(Dataset excerpts)

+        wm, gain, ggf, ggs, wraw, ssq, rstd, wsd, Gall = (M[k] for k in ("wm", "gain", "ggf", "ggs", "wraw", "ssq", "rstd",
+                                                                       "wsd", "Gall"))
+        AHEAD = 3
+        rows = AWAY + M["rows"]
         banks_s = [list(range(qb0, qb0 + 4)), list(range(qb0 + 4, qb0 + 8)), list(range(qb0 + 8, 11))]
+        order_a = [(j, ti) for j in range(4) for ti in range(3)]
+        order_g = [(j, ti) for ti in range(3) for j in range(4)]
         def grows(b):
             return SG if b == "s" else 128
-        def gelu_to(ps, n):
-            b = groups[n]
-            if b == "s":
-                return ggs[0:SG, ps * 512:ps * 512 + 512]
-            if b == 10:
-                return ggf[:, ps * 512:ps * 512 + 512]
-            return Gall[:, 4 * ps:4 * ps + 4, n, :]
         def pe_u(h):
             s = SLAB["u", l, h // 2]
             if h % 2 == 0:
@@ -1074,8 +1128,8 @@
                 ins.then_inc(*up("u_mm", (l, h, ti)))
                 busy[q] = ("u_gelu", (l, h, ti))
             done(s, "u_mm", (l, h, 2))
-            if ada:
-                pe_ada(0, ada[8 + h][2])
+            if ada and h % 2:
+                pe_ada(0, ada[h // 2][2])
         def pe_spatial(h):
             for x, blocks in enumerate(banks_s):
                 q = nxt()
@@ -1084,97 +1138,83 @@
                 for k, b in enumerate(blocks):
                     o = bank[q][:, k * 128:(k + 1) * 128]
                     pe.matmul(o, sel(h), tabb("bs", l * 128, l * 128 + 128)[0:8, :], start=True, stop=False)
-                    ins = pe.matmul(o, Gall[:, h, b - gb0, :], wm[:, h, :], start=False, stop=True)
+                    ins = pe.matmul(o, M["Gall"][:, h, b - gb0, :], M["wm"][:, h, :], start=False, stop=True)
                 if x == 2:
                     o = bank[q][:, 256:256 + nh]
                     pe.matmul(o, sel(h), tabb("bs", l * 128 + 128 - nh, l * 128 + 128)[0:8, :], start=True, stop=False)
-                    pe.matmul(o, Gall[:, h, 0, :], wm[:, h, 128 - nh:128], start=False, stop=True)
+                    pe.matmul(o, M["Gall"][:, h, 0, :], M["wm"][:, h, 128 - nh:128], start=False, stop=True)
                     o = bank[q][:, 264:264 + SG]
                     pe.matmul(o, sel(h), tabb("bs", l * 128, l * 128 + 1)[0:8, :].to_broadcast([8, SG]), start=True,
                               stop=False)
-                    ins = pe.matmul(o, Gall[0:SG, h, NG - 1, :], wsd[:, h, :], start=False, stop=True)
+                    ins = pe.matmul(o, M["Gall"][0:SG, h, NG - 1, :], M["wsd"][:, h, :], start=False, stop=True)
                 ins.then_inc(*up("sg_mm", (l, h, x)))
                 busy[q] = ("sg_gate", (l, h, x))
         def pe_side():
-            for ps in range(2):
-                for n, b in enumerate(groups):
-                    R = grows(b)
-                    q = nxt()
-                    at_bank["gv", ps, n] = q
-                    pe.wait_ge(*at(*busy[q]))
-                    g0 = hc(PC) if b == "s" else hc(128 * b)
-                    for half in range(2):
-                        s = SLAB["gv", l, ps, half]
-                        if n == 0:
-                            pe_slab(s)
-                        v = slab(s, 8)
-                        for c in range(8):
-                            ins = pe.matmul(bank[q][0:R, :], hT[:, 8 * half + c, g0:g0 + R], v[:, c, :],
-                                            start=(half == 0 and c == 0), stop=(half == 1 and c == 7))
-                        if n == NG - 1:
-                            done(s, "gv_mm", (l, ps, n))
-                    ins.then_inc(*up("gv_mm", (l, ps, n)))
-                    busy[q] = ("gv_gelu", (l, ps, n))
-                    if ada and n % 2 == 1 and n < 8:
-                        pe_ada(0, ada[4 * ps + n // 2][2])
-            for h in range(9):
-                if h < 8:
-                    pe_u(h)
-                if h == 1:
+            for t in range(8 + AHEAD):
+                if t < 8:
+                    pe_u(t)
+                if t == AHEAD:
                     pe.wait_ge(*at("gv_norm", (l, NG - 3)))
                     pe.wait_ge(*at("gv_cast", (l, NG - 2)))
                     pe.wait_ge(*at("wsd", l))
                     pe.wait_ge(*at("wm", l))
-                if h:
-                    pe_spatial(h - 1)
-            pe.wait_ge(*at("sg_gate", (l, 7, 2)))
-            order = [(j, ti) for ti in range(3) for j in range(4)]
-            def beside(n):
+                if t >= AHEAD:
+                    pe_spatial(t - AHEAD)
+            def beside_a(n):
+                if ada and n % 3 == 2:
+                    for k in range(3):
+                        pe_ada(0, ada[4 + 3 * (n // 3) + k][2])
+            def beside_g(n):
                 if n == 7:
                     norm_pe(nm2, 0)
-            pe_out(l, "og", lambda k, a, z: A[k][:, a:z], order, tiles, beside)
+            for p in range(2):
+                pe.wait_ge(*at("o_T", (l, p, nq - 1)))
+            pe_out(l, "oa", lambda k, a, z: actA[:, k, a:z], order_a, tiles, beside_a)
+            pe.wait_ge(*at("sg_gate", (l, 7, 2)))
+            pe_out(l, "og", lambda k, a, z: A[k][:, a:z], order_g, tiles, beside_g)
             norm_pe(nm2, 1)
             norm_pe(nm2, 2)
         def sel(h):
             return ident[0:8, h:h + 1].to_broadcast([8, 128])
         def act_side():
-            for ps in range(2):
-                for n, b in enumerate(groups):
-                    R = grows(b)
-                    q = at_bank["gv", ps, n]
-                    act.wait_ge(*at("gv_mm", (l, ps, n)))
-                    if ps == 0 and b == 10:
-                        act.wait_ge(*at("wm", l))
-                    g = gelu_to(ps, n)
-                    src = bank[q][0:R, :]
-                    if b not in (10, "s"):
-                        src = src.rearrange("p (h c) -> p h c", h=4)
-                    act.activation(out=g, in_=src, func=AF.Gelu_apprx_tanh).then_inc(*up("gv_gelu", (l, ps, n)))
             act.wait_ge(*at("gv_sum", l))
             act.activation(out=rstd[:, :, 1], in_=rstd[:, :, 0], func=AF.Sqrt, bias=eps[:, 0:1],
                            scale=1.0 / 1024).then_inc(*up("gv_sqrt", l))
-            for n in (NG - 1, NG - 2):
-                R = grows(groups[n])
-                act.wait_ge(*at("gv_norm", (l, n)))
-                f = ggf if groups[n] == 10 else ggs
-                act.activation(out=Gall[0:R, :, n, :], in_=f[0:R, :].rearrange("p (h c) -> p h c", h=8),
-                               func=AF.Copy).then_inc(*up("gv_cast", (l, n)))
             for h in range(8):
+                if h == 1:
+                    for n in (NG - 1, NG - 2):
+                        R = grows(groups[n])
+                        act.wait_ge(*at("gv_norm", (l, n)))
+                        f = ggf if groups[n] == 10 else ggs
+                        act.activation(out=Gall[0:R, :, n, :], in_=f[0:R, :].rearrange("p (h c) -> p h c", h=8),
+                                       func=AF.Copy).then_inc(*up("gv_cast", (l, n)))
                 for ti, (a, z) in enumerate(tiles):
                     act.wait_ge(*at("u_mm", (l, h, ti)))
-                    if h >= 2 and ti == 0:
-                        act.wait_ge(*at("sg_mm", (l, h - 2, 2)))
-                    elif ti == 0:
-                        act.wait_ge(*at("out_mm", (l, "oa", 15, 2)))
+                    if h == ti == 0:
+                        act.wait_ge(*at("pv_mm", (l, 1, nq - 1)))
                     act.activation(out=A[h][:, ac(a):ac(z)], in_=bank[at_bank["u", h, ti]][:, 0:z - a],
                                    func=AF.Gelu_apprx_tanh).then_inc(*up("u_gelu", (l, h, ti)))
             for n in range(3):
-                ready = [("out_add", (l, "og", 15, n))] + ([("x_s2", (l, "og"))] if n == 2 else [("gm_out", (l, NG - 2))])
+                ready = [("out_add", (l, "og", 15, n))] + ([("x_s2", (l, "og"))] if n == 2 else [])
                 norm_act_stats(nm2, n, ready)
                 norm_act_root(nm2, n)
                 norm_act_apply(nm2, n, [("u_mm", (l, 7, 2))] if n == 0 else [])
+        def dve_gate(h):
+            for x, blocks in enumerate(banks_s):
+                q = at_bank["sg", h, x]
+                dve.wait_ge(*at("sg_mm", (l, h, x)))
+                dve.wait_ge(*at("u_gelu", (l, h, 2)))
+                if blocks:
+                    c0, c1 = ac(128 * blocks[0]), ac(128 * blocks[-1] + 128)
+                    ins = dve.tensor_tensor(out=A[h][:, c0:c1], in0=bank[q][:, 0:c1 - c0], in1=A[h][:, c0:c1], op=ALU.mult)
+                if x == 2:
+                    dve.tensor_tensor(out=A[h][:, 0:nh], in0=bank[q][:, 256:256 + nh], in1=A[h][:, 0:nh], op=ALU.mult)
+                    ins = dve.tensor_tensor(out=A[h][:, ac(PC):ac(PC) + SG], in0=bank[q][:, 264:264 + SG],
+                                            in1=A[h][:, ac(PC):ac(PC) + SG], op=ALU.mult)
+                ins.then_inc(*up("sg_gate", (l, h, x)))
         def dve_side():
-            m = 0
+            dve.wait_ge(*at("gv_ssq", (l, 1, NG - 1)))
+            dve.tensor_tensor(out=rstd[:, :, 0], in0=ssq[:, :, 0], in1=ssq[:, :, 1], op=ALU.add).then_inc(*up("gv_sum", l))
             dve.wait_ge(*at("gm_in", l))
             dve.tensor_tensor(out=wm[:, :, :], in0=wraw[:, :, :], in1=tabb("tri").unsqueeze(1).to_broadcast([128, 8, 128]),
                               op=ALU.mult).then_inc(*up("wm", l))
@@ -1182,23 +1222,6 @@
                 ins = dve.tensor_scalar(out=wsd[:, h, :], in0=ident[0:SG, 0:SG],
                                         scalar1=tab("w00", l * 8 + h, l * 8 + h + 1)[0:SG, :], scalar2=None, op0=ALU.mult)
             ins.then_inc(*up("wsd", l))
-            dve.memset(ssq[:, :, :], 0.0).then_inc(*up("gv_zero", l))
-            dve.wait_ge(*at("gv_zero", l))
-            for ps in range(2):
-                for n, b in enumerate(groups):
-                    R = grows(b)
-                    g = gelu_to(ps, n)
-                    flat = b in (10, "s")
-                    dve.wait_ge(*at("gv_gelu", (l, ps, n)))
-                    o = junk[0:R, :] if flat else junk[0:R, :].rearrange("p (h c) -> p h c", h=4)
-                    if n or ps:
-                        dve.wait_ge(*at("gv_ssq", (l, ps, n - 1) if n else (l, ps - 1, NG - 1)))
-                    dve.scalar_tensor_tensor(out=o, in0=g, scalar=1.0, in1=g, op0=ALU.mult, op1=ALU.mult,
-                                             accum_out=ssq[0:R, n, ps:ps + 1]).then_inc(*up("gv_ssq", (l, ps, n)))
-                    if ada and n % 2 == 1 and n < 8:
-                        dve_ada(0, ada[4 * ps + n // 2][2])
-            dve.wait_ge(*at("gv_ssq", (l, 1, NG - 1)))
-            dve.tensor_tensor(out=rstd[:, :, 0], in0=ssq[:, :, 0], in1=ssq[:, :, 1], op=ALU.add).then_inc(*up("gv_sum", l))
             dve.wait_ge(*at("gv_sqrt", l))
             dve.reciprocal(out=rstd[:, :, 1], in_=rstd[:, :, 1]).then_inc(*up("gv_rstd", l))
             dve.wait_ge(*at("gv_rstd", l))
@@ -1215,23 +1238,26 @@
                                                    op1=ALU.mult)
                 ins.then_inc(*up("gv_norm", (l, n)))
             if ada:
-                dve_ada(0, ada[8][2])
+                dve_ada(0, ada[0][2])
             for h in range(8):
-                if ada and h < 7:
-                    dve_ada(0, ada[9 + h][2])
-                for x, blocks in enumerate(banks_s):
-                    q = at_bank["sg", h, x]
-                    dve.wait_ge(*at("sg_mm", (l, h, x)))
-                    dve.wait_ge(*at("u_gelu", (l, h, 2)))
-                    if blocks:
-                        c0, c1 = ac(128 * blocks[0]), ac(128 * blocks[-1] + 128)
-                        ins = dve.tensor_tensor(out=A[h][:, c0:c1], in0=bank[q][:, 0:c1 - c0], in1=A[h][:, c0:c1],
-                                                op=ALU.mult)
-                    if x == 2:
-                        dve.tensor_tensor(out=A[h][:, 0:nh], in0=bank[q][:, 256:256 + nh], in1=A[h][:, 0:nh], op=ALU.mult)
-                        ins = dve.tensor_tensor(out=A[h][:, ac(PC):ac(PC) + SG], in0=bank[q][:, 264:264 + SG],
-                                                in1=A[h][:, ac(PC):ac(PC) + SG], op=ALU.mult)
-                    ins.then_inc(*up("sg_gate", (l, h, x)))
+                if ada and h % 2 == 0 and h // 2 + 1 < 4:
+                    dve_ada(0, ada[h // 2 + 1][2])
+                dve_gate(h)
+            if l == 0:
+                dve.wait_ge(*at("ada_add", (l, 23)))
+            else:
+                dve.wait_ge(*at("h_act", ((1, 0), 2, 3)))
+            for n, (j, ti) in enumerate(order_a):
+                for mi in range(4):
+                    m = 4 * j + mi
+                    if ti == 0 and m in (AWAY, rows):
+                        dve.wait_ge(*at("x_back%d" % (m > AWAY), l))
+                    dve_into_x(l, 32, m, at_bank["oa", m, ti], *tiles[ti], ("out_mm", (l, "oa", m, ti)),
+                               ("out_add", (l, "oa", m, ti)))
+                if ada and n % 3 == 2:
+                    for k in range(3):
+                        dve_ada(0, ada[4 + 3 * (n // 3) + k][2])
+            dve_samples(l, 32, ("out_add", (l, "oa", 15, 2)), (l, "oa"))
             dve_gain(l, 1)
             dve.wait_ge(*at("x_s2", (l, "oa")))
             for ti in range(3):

### Exercise description
Collect every line with the string "tabb" from the records, and copy each.

### Response
                     pe.matmul(o, sel(h), tabb("bs", l * 128, l * 128 + 128)[0:8, :], start=True, stop=False)
                     pe.matmul(o, sel(h), tabb("bs", l * 128 + 128 - nh, l * 128 + 128)[0:8, :], start=True, stop=False)
                     pe.matmul(o, sel(h), tabb("bs", l * 128, l * 128 + 1)[0:8, :].to_broadcast([8, SG]), start=True,
             dve.tensor_tensor(out=wm[:, :, :], in0=wraw[:, :, :], in1=tabb("tri").unsqueeze(1).to_broadcast([128, 8, 128]),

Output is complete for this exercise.